TASK INPUT>
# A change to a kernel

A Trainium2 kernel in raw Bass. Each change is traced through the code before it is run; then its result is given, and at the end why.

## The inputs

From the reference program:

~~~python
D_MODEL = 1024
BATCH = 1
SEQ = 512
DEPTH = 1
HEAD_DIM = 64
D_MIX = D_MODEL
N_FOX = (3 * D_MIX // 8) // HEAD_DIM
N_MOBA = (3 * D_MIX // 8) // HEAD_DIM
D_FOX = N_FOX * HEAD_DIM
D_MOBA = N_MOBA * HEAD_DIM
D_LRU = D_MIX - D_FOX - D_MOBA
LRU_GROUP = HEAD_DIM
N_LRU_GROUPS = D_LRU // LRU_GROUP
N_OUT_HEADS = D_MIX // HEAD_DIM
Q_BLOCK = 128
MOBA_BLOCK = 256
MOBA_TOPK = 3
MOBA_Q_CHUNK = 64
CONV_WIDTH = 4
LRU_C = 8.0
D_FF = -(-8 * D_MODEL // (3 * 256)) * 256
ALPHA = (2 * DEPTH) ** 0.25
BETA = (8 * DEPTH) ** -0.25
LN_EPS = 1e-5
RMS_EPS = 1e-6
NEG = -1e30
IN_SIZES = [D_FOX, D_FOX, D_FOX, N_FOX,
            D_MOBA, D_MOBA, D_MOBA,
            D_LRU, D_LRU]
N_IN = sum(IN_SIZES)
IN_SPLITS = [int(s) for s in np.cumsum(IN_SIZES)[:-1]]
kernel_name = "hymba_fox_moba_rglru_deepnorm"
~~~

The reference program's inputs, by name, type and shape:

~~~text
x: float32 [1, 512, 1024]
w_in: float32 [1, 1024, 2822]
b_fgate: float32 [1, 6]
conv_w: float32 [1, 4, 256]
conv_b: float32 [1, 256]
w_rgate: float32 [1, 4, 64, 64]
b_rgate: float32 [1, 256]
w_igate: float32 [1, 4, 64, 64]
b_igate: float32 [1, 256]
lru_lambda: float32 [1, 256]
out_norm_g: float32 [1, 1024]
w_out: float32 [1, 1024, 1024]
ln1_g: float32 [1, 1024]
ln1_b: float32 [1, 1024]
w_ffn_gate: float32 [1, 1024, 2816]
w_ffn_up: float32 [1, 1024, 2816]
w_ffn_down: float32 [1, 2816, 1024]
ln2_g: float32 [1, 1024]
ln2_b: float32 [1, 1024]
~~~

...

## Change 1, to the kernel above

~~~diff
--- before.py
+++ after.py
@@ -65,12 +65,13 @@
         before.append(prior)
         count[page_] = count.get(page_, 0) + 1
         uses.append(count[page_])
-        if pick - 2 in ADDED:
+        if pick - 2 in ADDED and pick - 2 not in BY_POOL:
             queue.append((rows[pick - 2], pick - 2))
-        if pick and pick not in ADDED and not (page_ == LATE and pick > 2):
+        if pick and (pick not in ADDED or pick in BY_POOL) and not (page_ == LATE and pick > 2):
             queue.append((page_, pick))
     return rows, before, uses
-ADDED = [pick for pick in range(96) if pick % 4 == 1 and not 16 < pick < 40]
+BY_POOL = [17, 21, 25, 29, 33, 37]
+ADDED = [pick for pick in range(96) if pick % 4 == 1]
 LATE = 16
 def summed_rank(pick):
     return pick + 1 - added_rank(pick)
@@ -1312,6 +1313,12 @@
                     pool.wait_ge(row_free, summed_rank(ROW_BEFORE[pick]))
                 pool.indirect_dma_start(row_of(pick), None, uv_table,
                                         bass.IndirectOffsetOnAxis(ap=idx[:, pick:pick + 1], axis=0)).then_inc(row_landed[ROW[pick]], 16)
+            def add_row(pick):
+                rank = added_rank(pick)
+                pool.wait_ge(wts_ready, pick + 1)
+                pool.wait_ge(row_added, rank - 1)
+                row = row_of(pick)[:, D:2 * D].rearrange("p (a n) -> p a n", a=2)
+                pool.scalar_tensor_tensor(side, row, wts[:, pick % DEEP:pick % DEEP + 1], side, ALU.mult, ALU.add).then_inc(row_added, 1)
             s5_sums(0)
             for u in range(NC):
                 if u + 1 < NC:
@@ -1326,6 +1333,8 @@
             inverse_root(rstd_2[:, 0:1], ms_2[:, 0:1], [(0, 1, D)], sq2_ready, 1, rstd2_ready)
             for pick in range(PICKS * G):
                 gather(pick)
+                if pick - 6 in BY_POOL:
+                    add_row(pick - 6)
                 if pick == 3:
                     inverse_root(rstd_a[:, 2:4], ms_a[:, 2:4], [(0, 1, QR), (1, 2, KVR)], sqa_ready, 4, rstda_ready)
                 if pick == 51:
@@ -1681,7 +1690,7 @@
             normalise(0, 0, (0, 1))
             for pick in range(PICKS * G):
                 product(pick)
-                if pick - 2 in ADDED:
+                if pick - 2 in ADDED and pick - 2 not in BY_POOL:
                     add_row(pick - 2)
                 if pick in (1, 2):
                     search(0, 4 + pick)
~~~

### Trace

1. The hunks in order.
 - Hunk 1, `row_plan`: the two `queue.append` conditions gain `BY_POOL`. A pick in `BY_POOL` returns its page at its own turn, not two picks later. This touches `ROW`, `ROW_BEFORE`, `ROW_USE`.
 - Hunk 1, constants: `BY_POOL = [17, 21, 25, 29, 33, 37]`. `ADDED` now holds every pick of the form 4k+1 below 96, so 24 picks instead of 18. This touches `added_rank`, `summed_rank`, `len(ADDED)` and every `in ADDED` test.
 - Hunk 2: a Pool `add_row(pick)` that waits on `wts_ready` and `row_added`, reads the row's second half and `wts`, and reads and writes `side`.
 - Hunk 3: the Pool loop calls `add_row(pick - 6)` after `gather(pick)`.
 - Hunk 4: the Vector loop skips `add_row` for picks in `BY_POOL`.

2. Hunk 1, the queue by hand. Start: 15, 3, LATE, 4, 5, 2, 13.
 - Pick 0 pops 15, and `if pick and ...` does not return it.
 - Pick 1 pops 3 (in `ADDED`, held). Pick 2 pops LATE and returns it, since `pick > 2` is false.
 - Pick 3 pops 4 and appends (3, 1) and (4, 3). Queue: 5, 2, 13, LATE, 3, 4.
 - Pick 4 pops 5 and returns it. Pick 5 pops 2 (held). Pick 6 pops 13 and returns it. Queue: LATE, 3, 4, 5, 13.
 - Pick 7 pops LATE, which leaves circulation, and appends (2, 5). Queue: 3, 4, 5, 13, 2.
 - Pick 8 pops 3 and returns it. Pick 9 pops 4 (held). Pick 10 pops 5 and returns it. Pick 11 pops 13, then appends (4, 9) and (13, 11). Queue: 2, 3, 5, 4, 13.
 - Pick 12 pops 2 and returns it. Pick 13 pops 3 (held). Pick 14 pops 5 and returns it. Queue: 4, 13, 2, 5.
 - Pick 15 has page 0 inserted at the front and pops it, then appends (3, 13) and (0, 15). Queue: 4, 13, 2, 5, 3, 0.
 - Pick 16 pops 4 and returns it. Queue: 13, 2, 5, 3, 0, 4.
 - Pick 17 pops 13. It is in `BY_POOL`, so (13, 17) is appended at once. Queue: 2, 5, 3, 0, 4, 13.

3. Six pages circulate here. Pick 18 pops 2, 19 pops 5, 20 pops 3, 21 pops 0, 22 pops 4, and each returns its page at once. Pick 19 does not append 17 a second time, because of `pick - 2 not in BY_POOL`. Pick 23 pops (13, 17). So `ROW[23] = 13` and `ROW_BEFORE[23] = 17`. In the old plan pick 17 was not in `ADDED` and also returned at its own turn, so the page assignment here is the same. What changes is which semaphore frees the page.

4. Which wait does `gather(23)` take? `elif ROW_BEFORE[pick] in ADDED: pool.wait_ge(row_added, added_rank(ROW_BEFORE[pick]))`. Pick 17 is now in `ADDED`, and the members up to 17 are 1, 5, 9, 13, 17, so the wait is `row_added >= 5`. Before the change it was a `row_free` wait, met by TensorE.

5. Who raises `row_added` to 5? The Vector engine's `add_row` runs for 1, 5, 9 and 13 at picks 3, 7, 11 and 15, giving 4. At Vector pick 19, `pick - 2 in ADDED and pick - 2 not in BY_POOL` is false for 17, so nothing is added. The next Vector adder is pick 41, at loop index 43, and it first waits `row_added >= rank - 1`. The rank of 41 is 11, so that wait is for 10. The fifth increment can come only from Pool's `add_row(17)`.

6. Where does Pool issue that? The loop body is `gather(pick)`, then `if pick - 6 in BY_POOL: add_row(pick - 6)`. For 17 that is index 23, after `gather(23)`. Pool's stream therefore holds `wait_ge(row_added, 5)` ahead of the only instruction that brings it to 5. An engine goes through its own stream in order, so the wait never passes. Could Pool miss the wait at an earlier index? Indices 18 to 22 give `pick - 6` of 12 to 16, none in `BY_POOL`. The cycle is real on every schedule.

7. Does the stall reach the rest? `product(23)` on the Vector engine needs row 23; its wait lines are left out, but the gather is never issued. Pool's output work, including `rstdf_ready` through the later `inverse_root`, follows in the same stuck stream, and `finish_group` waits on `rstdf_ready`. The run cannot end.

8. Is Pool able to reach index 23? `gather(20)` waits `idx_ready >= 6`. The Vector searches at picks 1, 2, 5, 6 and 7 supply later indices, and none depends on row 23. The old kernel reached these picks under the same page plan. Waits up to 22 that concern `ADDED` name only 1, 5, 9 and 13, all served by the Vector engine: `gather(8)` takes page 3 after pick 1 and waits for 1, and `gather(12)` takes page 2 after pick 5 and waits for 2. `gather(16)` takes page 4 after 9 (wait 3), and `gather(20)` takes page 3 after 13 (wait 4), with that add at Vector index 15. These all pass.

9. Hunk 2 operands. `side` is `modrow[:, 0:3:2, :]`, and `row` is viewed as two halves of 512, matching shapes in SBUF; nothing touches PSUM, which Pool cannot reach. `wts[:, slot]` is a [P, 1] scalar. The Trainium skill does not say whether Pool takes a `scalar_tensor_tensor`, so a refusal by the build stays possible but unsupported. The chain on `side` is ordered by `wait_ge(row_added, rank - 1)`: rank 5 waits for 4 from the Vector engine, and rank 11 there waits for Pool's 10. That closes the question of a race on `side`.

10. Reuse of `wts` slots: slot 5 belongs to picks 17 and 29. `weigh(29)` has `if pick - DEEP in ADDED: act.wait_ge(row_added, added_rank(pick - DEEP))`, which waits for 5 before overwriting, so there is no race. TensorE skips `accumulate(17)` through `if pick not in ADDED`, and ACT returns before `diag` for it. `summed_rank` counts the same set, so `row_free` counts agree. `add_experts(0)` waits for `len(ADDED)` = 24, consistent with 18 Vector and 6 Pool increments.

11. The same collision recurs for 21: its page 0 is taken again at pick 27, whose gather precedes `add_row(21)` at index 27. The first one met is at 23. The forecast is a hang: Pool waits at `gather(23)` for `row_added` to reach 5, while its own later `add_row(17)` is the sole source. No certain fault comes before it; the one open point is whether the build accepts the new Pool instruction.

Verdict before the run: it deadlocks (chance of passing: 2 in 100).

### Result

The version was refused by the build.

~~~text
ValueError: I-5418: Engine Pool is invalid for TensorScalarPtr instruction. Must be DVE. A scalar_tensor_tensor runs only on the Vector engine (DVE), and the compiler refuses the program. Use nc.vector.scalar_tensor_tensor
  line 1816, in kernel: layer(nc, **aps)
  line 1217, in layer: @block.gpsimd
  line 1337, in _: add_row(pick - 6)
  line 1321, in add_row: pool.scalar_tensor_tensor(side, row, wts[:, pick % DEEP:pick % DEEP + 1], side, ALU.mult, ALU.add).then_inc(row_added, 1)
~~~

YOUR OBJECTIVE> The answer must be every line from the records above that contains the word "This", copied out.

EXERCISE RESPONSE>
 - Hunk 1, `row_plan`: the two `queue.append` conditions gain `BY_POOL`. A pick in `BY_POOL` returns its page at its own turn, not two picks later. This touches `ROW`, `ROW_BEFORE`, `ROW_USE`.
 - Hunk 1, constants: `BY_POOL = [17, 21, 25, 29, 33, 37]`. `ADDED` now holds every pick of the form 4k+1 below 96, so 24 picks instead of 18. This touches `added_rank`, `summed_rank`, `len(ADDED)` and every `in ADDED` test.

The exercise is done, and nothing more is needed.